_Assignment_
Each entry must be restated word for word.

Segment Start: Data for review

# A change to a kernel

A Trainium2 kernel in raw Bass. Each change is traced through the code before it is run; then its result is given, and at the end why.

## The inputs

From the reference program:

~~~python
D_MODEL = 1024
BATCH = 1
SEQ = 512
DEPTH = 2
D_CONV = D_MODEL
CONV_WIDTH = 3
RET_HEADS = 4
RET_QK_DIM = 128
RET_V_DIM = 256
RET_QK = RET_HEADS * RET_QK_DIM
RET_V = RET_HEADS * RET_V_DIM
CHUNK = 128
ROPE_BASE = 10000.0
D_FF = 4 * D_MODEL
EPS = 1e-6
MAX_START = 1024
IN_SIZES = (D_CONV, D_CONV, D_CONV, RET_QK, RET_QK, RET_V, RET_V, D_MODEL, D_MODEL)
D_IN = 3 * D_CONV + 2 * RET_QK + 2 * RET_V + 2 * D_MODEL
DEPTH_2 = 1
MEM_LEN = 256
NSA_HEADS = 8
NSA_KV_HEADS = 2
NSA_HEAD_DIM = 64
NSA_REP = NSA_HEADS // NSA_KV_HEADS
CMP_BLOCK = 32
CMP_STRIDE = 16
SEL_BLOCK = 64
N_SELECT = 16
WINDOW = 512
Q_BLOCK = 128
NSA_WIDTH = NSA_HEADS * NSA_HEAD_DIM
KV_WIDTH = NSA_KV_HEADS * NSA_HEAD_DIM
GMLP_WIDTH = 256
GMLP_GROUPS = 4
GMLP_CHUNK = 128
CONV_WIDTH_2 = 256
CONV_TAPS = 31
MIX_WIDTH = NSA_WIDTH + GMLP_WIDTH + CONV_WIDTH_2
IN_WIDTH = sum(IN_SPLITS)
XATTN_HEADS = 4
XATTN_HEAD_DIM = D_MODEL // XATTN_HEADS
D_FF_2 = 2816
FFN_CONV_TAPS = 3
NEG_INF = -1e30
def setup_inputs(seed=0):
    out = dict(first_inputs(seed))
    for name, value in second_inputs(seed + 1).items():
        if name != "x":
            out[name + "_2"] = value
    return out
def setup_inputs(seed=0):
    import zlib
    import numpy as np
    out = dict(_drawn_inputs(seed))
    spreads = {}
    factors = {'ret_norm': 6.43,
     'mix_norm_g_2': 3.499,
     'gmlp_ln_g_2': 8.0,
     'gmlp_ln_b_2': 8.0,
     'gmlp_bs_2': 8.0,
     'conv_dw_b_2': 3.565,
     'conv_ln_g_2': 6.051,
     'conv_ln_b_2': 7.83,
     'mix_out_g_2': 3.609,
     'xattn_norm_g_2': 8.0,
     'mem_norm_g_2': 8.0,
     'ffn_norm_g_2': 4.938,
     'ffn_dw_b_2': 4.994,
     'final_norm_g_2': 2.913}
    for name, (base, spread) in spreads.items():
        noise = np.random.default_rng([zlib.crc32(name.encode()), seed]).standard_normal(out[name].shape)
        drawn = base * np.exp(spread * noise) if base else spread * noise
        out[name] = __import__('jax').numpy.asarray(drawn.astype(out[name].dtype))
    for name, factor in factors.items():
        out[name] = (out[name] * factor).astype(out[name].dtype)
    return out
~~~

Segment End: Data for review

_Exercise solution_
# A change to a kernel

A Trainium2 kernel in raw Bass. Each change is traced through the code before it is run; then its result is given, and at the end why.

## The inputs

From the reference program:

~~~python
D_MODEL = 1024
BATCH = 1
SEQ = 512
DEPTH = 2
D_CONV = D_MODEL
CONV_WIDTH = 3
RET_HEADS = 4
RET_QK_DIM = 128
RET_V_DIM = 256
RET_QK = RET_HEADS * RET_QK_DIM
RET_V = RET_HEADS * RET_V_DIM
CHUNK = 128
ROPE_BASE = 10000.0
D_FF = 4 * D_MODEL
EPS = 1e-6
MAX_START = 1024
IN_SIZES = (D_CONV, D_CONV, D_CONV, RET_QK, RET_QK, RET_V, RET_V, D_MODEL, D_MODEL)
D_IN = 3 * D_CONV + 2 * RET_QK + 2 * RET_V + 2 * D_MODEL
DEPTH_2 = 1
MEM_LEN = 256
NSA_HEADS = 8
NSA_KV_HEADS = 2
NSA_HEAD_DIM = 64
NSA_REP = NSA_HEADS // NSA_KV_HEADS
CMP_BLOCK = 32
CMP_STRIDE = 16
SEL_BLOCK = 64
N_SELECT = 16
WINDOW = 512
Q_BLOCK = 128
NSA_WIDTH = NSA_HEADS * NSA_HEAD_DIM
KV_WIDTH = NSA_KV_HEADS * NSA_HEAD_DIM
GMLP_WIDTH = 256
GMLP_GROUPS = 4
GMLP_CHUNK = 128
CONV_WIDTH_2 = 256
CONV_TAPS = 31
MIX_WIDTH = NSA_WIDTH + GMLP_WIDTH + CONV_WIDTH_2
IN_WIDTH = sum(IN_SPLITS)
XATTN_HEADS = 4
XATTN_HEAD_DIM = D_MODEL // XATTN_HEADS
D_FF_2 = 2816
FFN_CONV_TAPS = 3
NEG_INF = -1e30
def setup_inputs(seed=0):
    out = dict(first_inputs(seed))
    for name, value in second_inputs(seed + 1).items():
        if name != "x":
            out[name + "_2"] = value
    return out
def setup_inputs(seed=0):
    import zlib
    import numpy as np
    out = dict(_drawn_inputs(seed))
    spreads = {}
    factors = {'ret_norm': 6.43,
     'mix_norm_g_2': 3.499,
     'gmlp_ln_g_2': 8.0,
     'gmlp_ln_b_2': 8.0,
     'gmlp_bs_2': 8.0,
     'conv_dw_b_2': 3.565,
     'conv_ln_g_2': 6.051,
     'conv_ln_b_2': 7.83,
     'mix_out_g_2': 3.609,
     'xattn_norm_g_2': 8.0,
     'mem_norm_g_2': 8.0,
     'ffn_norm_g_2': 4.938,
     'ffn_dw_b_2': 4.994,
     'final_norm_g_2': 2.913}
    for name, (base, spread) in spreads.items():
        noise = np.random.default_rng([zlib.crc32(name.encode()), seed]).standard_normal(out[name].shape)
        drawn = base * np.exp(spread * noise) if base else spread * noise
        out[name] = __import__('jax').numpy.asarray(drawn.astype(out[name].dtype))
    for name, factor in factors.items():
        out[name] = (out[name] * factor).astype(out[name].dtype)
    return out
~~~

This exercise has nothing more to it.